======== MATERIAL SHOWN ========

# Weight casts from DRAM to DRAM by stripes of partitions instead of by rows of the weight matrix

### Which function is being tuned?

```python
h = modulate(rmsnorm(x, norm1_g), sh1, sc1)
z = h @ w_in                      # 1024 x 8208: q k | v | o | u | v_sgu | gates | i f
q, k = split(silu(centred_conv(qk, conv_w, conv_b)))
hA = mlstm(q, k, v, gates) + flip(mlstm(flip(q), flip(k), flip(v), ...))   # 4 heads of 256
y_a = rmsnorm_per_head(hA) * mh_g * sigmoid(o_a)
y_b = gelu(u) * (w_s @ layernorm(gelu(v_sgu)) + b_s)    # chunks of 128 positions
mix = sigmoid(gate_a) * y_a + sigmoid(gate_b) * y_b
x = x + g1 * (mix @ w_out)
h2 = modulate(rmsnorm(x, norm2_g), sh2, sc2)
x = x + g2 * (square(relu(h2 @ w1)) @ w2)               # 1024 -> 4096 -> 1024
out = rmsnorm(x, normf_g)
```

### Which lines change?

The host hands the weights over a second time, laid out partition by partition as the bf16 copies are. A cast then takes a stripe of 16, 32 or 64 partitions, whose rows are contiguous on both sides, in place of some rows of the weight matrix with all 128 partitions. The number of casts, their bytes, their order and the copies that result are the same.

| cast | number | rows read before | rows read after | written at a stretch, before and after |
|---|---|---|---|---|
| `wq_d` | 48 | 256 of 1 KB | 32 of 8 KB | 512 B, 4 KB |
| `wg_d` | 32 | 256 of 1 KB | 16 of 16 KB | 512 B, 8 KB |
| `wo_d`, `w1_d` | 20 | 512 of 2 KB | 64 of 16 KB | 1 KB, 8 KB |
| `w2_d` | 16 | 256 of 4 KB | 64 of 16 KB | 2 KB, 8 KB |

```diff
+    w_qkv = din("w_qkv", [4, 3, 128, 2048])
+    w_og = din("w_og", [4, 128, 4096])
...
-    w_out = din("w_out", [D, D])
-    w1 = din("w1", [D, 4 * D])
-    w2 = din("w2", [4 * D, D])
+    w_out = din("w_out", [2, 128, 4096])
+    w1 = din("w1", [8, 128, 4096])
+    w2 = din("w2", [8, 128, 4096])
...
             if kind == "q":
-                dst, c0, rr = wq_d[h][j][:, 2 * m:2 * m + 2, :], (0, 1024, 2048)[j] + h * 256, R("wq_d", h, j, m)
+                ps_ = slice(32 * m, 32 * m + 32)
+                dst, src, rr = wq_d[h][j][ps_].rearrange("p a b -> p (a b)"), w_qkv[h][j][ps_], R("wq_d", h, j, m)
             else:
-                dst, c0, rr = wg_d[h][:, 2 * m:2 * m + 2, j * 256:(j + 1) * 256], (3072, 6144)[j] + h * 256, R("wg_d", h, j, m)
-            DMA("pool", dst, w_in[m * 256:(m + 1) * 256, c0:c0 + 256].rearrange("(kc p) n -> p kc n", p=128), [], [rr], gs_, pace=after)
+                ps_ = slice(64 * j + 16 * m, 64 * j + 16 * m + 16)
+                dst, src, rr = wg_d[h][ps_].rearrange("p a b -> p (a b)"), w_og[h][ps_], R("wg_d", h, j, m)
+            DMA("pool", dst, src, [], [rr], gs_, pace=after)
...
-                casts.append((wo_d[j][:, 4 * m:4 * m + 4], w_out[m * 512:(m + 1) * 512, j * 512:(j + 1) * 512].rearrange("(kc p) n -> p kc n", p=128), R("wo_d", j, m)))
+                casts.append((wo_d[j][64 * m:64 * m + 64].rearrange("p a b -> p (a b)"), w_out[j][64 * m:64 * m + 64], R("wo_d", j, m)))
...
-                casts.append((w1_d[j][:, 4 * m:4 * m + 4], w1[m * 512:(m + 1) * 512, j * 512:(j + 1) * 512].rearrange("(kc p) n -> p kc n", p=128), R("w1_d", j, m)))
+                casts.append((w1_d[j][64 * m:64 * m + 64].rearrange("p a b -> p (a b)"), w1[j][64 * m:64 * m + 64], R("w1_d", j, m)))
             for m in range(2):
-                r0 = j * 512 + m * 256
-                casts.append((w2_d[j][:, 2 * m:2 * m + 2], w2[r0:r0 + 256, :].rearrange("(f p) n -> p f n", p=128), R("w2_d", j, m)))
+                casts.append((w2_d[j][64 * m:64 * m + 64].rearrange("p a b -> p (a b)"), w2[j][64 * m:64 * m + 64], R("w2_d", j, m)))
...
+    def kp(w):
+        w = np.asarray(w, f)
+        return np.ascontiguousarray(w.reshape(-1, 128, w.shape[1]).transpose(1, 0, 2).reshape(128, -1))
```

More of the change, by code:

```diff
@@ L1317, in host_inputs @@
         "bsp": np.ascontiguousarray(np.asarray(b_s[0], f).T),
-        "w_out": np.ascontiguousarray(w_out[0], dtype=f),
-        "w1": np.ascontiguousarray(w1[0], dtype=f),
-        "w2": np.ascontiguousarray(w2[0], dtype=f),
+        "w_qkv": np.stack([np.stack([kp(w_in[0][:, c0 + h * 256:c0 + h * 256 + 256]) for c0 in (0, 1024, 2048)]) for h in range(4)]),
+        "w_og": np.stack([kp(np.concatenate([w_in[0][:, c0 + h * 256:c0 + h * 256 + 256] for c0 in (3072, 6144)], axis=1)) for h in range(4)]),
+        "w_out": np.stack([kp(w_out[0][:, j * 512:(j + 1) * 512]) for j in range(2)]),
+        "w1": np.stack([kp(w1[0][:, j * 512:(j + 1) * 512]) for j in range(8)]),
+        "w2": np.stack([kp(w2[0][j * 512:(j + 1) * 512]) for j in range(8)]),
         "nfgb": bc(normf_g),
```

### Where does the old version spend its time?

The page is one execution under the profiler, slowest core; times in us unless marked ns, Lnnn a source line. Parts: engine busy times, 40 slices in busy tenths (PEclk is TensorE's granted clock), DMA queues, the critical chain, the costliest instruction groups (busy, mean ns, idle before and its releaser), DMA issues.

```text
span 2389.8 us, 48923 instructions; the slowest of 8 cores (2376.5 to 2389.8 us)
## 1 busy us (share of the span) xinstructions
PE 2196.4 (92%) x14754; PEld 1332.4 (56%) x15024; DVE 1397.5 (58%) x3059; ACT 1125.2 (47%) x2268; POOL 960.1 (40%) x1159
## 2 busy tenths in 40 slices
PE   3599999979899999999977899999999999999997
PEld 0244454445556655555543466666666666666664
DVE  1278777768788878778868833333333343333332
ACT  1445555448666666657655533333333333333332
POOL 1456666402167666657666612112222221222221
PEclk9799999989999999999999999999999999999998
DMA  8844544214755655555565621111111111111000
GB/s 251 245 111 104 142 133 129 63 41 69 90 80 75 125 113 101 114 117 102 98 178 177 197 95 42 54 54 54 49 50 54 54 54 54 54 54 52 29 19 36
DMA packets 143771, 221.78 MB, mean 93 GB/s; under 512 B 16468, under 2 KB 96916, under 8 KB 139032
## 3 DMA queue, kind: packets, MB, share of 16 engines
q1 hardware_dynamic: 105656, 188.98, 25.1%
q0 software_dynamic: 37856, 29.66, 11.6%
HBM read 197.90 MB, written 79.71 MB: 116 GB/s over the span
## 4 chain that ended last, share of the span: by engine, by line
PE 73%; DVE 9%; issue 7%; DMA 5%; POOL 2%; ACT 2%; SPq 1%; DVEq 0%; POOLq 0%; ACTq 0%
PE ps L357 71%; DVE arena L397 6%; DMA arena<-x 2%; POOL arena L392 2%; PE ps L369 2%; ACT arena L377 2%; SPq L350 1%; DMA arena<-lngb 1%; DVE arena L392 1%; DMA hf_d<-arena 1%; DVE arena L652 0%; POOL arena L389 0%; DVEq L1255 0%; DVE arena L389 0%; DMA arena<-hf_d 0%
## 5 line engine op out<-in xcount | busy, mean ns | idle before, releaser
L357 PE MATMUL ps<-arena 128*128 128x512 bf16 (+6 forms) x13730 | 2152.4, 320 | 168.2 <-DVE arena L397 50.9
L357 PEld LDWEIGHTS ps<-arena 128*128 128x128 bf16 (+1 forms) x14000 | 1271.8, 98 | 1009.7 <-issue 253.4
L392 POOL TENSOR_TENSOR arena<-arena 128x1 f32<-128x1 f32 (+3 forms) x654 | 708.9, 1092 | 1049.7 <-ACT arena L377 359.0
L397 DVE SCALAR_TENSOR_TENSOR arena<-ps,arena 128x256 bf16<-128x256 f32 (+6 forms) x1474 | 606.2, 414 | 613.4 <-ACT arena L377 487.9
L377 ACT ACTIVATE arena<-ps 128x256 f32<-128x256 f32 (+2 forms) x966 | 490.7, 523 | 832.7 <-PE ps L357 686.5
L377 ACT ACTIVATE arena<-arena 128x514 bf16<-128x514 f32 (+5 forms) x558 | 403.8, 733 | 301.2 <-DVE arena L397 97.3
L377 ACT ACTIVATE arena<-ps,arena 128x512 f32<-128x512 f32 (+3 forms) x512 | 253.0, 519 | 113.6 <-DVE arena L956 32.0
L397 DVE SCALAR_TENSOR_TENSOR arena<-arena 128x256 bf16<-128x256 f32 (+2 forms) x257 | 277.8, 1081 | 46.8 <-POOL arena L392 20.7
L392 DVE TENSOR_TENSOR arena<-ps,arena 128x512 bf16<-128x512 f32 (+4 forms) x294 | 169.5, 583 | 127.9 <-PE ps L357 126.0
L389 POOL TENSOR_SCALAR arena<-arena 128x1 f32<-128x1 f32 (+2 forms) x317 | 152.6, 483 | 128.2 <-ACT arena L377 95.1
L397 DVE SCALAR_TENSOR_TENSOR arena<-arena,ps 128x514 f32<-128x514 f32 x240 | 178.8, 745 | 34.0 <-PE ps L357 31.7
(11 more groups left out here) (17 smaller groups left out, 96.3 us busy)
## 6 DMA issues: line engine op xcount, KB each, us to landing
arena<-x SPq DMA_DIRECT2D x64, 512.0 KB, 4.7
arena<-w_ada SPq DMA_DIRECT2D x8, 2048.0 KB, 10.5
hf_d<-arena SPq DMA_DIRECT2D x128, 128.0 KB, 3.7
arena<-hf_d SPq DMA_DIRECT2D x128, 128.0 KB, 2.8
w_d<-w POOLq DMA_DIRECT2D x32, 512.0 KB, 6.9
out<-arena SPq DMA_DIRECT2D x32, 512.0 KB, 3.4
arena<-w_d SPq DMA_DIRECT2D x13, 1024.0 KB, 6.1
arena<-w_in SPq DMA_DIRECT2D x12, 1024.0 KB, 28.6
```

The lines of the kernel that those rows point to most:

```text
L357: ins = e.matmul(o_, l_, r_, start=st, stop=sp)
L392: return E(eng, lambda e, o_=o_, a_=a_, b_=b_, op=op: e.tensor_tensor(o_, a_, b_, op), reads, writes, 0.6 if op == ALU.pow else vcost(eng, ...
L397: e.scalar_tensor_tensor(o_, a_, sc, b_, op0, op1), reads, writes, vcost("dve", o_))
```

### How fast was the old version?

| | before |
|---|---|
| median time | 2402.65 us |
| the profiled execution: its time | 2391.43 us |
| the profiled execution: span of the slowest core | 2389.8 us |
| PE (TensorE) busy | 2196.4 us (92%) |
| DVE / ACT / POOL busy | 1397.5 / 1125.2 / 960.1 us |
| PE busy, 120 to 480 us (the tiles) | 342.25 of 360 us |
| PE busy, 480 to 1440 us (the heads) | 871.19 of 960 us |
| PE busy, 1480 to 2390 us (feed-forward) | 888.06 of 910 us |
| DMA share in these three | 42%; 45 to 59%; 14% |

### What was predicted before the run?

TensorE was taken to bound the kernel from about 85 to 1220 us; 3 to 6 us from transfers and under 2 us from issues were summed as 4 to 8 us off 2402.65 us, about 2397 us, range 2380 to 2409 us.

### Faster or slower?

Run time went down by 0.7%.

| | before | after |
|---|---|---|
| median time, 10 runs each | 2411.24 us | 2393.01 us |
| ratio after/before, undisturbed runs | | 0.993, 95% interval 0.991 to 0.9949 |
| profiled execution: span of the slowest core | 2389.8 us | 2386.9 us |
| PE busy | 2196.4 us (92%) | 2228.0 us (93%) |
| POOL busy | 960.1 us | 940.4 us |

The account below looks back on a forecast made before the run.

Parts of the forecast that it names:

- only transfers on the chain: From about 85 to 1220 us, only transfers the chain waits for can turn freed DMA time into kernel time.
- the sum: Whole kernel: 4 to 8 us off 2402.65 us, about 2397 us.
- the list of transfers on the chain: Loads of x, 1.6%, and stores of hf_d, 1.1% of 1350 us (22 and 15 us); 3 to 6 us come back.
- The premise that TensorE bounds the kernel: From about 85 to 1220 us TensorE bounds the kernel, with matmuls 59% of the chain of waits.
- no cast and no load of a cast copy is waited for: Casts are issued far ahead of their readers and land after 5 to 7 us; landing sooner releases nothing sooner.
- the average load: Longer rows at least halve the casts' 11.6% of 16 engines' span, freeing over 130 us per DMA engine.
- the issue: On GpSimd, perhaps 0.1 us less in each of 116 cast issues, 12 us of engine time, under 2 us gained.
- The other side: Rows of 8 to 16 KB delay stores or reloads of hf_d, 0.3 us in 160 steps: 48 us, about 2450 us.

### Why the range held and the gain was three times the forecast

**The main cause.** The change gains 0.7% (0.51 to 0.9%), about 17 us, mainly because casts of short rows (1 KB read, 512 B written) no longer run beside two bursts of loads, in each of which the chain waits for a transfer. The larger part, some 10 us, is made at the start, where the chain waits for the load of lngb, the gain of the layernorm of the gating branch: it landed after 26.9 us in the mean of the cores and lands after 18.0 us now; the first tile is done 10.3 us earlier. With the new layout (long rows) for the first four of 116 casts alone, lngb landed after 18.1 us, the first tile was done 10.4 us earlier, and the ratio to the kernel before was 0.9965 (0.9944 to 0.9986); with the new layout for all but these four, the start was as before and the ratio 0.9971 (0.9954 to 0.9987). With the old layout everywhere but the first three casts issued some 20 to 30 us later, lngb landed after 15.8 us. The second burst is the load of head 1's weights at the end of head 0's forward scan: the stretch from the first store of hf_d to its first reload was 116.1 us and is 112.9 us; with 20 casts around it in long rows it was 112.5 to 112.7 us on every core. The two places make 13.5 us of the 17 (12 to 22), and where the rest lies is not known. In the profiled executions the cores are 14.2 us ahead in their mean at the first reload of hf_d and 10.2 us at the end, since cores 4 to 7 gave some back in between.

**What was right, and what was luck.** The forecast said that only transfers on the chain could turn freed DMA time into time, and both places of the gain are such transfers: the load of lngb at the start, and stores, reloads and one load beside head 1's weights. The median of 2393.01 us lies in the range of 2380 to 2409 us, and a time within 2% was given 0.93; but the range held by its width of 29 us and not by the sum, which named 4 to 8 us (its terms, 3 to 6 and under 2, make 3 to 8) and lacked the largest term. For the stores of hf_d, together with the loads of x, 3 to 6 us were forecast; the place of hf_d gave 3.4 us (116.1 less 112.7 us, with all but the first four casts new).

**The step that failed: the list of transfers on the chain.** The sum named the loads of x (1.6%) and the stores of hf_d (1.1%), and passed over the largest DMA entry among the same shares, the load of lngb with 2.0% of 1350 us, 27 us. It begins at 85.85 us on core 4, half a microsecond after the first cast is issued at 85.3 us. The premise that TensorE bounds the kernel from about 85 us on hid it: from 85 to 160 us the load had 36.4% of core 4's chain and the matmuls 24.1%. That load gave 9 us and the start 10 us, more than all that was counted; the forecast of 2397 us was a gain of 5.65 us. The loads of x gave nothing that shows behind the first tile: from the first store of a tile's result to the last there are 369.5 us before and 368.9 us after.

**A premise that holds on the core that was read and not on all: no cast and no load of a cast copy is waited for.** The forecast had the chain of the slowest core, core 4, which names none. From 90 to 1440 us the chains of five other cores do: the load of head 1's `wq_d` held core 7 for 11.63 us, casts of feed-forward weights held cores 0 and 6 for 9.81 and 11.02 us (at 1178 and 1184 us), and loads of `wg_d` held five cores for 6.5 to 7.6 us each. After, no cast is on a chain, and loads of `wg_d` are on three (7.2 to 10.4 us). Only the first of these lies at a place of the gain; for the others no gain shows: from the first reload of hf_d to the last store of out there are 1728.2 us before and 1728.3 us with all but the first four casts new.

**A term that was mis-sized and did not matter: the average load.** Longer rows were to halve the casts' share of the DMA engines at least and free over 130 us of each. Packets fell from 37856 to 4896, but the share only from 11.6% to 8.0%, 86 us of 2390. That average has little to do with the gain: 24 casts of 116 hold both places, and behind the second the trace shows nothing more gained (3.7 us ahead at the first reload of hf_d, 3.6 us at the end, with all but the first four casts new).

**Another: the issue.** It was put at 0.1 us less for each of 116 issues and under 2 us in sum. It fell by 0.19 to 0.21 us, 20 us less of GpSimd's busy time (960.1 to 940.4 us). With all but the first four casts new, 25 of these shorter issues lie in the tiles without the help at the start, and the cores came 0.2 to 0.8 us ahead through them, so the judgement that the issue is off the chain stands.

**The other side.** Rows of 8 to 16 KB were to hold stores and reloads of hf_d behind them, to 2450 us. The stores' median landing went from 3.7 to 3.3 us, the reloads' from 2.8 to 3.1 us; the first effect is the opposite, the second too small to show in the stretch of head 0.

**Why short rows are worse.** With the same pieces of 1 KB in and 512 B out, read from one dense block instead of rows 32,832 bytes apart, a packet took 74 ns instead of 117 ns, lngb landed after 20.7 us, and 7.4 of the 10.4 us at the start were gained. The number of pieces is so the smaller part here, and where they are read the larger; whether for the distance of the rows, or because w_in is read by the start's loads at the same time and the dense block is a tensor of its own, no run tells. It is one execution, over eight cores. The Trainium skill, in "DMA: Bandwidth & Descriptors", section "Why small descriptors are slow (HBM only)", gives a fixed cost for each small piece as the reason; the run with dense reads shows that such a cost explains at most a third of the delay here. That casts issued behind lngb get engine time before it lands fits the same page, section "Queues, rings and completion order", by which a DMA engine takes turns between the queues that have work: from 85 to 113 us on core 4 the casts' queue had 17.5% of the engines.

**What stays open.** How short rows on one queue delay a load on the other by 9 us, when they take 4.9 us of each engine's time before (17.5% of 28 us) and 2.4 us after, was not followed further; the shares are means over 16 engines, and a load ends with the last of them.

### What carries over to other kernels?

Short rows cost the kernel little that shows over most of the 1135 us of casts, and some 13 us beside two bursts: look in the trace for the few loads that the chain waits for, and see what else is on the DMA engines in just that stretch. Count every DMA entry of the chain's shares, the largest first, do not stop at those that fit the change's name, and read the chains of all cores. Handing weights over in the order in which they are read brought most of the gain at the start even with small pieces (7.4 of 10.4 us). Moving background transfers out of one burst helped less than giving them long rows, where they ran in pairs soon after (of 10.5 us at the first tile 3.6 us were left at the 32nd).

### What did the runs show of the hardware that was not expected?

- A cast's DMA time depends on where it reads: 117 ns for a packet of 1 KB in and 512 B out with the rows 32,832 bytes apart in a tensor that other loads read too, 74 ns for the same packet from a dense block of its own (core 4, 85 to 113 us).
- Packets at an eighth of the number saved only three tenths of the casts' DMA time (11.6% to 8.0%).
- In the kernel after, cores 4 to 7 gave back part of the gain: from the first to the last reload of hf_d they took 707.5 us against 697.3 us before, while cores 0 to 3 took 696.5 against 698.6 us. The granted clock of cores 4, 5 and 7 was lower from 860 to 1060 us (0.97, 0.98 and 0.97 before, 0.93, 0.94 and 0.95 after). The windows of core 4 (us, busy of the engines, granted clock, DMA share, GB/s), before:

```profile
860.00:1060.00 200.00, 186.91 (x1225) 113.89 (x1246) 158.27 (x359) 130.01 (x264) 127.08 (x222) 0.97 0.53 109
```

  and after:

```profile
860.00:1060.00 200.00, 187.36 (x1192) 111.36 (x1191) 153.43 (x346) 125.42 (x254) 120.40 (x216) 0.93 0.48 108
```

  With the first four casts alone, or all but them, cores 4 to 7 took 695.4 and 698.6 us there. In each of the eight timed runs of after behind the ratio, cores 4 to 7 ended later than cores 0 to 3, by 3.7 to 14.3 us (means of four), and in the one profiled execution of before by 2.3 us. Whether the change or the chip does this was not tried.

========

» AIM OF THE TASK: Within the entries, find all lines that contain "dtype" and copy each one.

» TASK ANSWER:
-        "w_out": np.ascontiguousarray(w_out[0], dtype=f),
-        "w1": np.ascontiguousarray(w1[0], dtype=f),
-        "w2": np.ascontiguousarray(w2[0], dtype=f),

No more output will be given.